WORK REQUIRED
Please quote exactly the opening lines of the data, from the first line to the one where "xc = causal_dwconv(xp, lru_conv_w, lru_conv_b)" appears.

ENTRIES SHOWN
**********

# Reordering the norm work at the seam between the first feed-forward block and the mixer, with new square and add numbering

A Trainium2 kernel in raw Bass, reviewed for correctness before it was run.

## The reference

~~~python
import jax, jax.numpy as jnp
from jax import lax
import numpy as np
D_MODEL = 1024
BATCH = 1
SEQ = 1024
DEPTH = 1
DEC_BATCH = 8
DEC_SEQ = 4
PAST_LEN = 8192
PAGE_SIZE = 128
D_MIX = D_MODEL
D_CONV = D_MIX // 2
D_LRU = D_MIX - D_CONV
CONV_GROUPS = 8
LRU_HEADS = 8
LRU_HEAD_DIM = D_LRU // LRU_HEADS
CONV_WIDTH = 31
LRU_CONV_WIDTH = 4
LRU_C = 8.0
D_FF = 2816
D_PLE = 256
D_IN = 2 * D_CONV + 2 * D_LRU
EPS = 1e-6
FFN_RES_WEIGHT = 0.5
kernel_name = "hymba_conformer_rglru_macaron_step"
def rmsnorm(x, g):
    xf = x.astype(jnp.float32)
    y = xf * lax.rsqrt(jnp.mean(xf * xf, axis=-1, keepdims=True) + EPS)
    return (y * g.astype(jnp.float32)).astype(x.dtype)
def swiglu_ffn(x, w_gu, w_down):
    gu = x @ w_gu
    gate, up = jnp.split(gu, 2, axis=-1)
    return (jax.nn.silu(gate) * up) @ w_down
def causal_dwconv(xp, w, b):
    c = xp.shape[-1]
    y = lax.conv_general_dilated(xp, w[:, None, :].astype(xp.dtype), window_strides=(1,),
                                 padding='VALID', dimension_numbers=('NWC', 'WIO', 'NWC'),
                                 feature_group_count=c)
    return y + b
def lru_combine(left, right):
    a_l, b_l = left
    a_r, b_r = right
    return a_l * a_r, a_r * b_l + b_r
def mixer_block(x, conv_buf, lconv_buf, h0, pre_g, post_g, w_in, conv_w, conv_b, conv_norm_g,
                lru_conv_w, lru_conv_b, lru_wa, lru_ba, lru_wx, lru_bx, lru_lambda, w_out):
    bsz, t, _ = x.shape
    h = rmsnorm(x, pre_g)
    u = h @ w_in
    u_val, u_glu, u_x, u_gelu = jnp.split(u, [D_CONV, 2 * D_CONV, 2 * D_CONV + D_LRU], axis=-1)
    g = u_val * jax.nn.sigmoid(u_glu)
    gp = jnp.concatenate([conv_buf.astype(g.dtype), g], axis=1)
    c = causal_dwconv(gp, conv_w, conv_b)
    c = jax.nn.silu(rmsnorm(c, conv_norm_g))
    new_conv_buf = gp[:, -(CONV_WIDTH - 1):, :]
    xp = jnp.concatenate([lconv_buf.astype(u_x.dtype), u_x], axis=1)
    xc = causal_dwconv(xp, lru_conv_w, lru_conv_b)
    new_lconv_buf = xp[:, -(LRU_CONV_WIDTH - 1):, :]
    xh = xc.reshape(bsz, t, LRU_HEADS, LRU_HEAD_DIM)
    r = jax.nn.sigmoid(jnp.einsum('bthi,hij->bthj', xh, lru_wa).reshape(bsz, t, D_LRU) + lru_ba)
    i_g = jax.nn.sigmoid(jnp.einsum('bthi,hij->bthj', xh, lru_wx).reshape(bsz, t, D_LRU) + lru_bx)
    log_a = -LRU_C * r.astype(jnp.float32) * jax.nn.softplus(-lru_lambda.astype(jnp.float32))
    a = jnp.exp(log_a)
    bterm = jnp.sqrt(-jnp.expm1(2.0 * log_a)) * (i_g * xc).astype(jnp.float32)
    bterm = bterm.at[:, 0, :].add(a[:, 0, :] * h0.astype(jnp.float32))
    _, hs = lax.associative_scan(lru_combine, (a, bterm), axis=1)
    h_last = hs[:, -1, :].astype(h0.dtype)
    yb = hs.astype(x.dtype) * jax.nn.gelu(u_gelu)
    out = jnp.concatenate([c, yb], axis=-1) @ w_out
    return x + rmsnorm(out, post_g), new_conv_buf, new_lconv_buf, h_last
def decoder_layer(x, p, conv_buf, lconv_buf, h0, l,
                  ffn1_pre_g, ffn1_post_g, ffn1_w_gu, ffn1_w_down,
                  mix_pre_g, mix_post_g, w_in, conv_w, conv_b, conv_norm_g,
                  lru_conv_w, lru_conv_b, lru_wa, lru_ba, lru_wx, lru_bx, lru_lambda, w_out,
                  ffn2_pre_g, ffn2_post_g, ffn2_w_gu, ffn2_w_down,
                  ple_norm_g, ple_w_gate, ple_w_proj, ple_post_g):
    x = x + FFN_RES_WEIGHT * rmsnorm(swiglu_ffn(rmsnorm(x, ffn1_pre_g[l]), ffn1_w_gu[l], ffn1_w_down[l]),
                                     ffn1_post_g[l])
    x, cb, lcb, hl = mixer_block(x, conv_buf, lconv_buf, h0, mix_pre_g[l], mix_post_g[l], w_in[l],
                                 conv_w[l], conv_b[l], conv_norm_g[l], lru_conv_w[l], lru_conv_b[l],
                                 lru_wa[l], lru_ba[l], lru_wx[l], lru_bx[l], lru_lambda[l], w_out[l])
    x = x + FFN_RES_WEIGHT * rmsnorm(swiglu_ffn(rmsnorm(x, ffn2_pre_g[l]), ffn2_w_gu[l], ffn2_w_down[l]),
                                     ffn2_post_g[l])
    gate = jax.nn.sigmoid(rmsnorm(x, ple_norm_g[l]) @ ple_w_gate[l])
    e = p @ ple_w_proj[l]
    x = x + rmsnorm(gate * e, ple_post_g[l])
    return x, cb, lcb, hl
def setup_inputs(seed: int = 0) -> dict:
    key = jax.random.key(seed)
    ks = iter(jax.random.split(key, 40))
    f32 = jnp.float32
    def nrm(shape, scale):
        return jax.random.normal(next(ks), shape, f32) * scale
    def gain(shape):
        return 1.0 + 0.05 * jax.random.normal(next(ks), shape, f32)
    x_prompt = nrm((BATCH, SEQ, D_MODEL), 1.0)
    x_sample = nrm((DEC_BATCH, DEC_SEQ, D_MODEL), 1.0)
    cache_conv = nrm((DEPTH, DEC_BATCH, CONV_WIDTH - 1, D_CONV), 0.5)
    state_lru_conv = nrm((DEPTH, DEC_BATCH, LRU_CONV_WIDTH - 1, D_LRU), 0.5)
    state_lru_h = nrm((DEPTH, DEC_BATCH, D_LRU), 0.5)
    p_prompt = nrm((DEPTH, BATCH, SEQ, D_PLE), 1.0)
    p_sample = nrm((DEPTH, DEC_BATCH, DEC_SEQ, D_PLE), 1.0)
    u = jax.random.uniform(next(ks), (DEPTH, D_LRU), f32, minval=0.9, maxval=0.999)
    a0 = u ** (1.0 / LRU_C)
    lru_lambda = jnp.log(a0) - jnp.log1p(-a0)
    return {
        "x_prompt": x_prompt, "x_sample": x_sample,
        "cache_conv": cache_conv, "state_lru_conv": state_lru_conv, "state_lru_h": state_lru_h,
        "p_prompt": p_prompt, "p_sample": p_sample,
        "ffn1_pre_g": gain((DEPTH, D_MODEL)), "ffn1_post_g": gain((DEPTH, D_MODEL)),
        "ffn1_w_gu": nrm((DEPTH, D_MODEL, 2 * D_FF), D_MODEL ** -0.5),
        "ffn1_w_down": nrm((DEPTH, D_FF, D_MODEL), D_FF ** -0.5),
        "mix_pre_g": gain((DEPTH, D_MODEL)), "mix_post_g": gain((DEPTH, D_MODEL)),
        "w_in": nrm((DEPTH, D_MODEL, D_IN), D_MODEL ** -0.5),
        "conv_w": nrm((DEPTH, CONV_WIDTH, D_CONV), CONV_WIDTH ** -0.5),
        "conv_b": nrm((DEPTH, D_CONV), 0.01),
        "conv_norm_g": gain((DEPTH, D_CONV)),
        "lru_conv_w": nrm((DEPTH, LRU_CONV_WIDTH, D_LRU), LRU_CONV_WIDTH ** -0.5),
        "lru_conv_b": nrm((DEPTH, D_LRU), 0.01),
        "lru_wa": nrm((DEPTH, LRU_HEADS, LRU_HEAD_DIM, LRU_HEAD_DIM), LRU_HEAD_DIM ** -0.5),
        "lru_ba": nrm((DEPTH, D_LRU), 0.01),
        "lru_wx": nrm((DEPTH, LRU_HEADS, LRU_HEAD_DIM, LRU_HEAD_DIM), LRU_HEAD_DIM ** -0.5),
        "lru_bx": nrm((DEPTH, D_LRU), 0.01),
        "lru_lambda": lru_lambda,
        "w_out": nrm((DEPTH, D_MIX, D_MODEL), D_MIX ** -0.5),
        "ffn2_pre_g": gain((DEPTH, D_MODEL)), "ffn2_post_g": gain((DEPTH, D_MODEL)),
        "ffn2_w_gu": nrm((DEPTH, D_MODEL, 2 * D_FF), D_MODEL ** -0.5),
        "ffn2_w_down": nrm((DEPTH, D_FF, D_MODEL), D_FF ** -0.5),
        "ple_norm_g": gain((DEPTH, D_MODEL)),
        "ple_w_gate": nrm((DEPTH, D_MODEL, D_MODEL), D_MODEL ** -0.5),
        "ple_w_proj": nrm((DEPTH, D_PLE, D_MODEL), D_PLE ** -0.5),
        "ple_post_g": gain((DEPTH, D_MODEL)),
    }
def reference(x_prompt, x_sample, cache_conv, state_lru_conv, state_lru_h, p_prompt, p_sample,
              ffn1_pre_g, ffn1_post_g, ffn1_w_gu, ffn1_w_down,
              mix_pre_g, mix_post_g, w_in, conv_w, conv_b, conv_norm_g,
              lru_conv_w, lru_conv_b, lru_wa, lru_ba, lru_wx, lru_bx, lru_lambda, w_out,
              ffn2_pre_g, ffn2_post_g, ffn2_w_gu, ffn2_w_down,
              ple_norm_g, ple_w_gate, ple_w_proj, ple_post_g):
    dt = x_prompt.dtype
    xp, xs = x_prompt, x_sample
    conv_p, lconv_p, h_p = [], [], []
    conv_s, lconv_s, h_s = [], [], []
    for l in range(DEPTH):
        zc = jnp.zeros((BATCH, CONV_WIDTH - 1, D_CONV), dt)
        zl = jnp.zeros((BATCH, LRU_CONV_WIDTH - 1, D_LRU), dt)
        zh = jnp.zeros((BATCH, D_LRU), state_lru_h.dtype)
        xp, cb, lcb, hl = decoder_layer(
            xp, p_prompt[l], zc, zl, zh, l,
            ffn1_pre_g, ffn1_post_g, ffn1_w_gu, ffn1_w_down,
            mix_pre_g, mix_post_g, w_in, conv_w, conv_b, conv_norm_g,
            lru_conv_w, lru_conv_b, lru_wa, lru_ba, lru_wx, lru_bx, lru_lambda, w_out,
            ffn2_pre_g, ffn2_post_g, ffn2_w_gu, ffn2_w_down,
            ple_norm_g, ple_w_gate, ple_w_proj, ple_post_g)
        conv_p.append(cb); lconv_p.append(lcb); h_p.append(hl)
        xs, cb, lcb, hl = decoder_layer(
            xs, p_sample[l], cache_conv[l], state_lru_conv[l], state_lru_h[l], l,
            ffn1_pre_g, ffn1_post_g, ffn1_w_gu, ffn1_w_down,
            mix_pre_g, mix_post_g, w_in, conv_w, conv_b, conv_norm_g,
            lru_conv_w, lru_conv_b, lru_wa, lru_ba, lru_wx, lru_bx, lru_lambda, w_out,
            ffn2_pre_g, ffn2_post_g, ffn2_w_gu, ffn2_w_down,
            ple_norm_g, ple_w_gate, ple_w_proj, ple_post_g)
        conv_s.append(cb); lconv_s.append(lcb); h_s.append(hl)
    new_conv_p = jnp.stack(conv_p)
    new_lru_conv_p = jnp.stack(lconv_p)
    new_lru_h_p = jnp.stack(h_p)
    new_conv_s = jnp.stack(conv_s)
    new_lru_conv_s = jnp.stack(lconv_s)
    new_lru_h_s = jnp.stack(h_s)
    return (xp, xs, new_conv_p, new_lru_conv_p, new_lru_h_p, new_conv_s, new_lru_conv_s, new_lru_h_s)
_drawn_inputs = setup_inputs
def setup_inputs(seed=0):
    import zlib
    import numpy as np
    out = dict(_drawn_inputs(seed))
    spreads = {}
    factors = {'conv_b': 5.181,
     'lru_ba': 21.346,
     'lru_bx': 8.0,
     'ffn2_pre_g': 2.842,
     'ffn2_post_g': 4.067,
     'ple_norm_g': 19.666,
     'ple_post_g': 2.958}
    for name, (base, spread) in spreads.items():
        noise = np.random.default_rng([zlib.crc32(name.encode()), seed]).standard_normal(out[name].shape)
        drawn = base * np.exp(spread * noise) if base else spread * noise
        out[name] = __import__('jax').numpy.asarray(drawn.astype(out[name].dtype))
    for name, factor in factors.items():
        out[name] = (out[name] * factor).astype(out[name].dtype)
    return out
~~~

**********

TASK RESPONSE
# Reordering the norm work at the seam between the first feed-forward block and the mixer, with new square and add numbering

A Trainium2 kernel in raw Bass, reviewed for correctness before it was run.

## The reference

~~~python
import jax, jax.numpy as jnp
from jax import lax
import numpy as np
D_MODEL = 1024
BATCH = 1
SEQ = 1024
DEPTH = 1
DEC_BATCH = 8
DEC_SEQ = 4
PAST_LEN = 8192
PAGE_SIZE = 128
D_MIX = D_MODEL
D_CONV = D_MIX // 2
D_LRU = D_MIX - D_CONV
CONV_GROUPS = 8
LRU_HEADS = 8
LRU_HEAD_DIM = D_LRU // LRU_HEADS
CONV_WIDTH = 31
LRU_CONV_WIDTH = 4
LRU_C = 8.0
D_FF = 2816
D_PLE = 256
D_IN = 2 * D_CONV + 2 * D_LRU
EPS = 1e-6
FFN_RES_WEIGHT = 0.5
kernel_name = "hymba_conformer_rglru_macaron_step"
def rmsnorm(x, g):
    xf = x.astype(jnp.float32)
    y = xf * lax.rsqrt(jnp.mean(xf * xf, axis=-1, keepdims=True) + EPS)
    return (y * g.astype(jnp.float32)).astype(x.dtype)
def swiglu_ffn(x, w_gu, w_down):
    gu = x @ w_gu
    gate, up = jnp.split(gu, 2, axis=-1)
    return (jax.nn.silu(gate) * up) @ w_down
def causal_dwconv(xp, w, b):
    c = xp.shape[-1]
    y = lax.conv_general_dilated(xp, w[:, None, :].astype(xp.dtype), window_strides=(1,),
                                 padding='VALID', dimension_numbers=('NWC', 'WIO', 'NWC'),
                                 feature_group_count=c)
    return y + b
def lru_combine(left, right):
    a_l, b_l = left
    a_r, b_r = right
    return a_l * a_r, a_r * b_l + b_r
def mixer_block(x, conv_buf, lconv_buf, h0, pre_g, post_g, w_in, conv_w, conv_b, conv_norm_g,
                lru_conv_w, lru_conv_b, lru_wa, lru_ba, lru_wx, lru_bx, lru_lambda, w_out):
    bsz, t, _ = x.shape
    h = rmsnorm(x, pre_g)
    u = h @ w_in
    u_val, u_glu, u_x, u_gelu = jnp.split(u, [D_CONV, 2 * D_CONV, 2 * D_CONV + D_LRU], axis=-1)
    g = u_val * jax.nn.sigmoid(u_glu)
    gp = jnp.concatenate([conv_buf.astype(g.dtype), g], axis=1)
    c = causal_dwconv(gp, conv_w, conv_b)
    c = jax.nn.silu(rmsnorm(c, conv_norm_g))
    new_conv_buf = gp[:, -(CONV_WIDTH - 1):, :]
    xp = jnp.concatenate([lconv_buf.astype(u_x.dtype), u_x], axis=1)
    xc = causal_dwconv(xp, lru_conv_w, lru_conv_b)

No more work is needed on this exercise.